* Data for review *
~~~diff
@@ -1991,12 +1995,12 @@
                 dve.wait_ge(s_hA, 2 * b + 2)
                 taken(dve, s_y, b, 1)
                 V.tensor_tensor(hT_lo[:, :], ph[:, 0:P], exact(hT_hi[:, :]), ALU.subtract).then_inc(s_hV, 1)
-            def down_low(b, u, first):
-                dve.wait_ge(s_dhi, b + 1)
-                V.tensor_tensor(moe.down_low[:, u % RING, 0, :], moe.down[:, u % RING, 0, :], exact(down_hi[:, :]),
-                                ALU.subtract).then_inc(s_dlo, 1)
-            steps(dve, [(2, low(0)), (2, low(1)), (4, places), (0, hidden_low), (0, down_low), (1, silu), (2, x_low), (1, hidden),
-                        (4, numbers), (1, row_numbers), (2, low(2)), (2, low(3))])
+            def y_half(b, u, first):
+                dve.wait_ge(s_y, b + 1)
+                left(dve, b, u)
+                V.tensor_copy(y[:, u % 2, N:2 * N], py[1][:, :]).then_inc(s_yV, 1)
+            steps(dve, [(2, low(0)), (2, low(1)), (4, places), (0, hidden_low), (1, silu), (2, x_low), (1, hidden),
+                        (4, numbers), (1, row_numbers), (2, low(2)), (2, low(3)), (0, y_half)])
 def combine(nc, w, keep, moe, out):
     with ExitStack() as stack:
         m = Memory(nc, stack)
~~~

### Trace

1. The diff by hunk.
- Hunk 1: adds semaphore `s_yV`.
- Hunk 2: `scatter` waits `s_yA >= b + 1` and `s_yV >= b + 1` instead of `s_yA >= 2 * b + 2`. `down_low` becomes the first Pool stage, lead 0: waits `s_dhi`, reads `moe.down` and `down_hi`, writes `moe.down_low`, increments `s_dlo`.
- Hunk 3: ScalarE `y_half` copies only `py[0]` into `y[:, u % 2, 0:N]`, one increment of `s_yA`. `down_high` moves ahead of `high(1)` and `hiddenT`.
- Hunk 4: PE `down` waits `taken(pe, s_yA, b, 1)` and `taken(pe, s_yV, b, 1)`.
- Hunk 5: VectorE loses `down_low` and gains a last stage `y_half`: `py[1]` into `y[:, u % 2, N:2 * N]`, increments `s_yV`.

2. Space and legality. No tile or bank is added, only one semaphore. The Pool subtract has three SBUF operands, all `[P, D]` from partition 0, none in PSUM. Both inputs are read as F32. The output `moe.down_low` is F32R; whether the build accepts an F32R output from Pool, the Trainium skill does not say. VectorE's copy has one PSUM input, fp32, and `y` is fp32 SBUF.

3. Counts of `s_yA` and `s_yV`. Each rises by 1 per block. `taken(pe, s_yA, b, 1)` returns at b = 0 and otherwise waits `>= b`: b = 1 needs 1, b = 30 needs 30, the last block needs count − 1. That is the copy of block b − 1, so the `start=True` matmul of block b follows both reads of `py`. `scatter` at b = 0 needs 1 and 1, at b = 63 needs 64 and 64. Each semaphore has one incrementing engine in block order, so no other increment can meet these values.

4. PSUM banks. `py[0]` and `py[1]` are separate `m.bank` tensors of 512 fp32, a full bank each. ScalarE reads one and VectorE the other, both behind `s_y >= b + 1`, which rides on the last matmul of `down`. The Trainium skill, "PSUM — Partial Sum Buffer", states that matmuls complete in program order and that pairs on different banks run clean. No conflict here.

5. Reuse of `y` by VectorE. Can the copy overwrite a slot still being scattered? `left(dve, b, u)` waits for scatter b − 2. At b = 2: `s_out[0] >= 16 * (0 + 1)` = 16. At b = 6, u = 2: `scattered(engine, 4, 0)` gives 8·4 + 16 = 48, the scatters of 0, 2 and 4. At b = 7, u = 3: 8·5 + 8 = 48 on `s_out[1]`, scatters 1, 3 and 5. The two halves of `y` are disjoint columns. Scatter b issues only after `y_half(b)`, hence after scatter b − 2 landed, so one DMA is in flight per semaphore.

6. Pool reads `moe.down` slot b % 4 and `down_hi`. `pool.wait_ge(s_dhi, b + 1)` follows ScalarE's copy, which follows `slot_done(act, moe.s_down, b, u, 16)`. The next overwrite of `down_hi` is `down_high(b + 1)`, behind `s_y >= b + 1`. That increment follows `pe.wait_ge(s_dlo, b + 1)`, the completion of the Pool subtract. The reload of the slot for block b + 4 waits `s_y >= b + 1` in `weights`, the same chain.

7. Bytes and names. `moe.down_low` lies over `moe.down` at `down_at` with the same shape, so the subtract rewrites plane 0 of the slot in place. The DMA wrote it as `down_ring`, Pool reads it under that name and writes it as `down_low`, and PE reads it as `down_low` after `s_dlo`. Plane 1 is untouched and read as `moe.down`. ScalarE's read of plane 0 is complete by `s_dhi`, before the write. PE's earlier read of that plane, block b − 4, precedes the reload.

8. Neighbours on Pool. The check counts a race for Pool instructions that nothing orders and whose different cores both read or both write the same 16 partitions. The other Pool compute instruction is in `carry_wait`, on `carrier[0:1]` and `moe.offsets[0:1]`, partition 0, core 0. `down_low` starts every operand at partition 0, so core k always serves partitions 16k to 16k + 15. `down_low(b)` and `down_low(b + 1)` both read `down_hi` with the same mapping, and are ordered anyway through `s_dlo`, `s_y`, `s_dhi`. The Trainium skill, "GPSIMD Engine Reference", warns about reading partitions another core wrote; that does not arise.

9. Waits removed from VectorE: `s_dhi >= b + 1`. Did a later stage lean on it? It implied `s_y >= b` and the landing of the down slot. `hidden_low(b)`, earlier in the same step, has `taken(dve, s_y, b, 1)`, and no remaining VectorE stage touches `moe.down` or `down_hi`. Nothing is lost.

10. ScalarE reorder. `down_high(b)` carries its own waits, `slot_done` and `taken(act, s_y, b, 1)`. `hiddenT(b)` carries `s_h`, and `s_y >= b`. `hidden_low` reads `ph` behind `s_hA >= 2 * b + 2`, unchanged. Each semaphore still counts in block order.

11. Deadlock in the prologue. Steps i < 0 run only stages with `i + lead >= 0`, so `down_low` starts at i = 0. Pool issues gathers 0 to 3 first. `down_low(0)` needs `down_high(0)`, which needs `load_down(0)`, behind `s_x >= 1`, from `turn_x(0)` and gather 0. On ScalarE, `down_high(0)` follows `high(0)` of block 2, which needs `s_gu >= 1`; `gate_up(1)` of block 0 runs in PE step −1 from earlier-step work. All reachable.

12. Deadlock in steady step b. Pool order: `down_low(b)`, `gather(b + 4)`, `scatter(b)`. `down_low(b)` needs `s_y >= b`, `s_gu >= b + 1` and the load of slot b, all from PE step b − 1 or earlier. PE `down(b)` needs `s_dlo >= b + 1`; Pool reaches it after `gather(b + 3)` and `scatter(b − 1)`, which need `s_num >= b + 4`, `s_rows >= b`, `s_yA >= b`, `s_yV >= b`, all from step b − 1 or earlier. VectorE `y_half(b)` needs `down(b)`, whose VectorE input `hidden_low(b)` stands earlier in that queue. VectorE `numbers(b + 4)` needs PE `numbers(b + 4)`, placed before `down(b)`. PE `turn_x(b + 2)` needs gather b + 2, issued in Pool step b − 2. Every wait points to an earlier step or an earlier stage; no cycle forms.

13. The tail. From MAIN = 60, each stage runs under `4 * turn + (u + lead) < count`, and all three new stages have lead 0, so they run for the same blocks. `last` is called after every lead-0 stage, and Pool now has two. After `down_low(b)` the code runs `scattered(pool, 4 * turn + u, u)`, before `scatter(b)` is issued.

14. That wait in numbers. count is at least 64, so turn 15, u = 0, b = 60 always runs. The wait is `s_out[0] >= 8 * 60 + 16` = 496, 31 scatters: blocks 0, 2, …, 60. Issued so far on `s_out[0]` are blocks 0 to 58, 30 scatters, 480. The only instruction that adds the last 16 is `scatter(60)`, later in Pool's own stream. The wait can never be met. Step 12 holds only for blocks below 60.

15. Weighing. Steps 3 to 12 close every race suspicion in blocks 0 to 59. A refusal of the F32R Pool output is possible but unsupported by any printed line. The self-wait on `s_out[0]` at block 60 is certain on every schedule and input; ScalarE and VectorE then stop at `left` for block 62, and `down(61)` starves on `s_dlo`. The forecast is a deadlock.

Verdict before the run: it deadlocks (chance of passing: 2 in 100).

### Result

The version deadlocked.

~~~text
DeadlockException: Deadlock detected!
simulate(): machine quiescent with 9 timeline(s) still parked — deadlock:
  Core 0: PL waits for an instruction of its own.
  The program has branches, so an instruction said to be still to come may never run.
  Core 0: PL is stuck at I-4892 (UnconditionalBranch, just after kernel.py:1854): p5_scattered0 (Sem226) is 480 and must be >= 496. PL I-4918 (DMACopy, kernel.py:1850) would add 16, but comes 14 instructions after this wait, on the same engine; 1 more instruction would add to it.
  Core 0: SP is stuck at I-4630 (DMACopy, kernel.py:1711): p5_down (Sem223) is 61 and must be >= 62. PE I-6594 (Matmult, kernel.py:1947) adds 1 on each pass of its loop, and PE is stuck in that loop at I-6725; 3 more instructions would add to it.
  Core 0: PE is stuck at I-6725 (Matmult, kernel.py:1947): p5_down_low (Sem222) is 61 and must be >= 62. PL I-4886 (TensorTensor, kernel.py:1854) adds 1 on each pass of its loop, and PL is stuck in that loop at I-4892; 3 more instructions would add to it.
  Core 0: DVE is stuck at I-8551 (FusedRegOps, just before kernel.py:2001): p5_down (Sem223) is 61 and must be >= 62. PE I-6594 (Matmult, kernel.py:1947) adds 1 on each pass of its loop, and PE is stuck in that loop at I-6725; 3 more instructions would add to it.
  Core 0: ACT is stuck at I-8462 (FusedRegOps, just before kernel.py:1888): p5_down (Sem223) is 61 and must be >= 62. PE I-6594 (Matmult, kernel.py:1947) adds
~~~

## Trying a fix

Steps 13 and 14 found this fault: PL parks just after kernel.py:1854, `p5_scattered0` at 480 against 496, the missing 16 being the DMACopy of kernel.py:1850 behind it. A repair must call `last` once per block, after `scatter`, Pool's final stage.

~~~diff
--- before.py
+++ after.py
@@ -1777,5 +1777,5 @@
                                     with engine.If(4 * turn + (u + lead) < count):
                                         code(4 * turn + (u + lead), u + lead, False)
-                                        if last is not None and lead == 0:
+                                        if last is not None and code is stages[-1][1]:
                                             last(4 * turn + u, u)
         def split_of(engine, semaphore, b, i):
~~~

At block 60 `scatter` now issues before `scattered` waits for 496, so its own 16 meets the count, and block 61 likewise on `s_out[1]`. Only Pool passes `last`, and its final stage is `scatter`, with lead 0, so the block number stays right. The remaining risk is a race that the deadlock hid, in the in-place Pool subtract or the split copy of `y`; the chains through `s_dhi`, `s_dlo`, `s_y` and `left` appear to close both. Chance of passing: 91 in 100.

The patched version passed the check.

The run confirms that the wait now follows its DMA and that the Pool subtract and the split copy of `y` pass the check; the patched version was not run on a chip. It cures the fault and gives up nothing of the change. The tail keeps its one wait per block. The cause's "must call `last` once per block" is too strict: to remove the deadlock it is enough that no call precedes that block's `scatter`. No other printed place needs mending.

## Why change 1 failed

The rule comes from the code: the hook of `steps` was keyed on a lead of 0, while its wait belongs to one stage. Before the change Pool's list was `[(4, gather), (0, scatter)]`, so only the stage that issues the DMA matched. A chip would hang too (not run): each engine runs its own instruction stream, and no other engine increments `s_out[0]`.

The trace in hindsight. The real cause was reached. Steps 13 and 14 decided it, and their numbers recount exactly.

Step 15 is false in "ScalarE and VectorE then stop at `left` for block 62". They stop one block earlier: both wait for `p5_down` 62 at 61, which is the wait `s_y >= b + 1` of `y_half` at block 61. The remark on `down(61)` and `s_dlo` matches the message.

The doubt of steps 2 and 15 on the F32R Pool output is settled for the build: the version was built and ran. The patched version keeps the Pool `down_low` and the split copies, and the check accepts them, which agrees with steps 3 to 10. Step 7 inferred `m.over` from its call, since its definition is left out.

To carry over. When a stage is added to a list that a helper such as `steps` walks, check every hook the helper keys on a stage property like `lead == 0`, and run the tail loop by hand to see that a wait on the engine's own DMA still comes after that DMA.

* Exercise prompt *
Copy all lines from the material that hold "into".

* Result of the task *
- Hunk 3: ScalarE `y_half` copies only `py[0]` into `y[:, u % 2, 0:N]`, one increment of `s_yA`. `down_high` moves ahead of `high(1)` and `hiddenT`.
- Hunk 5: VectorE loses `down_low` and gains a last stage `y_half`: `py[1]` into `y[:, u % 2, N:2 * N]`, increments `s_yV`.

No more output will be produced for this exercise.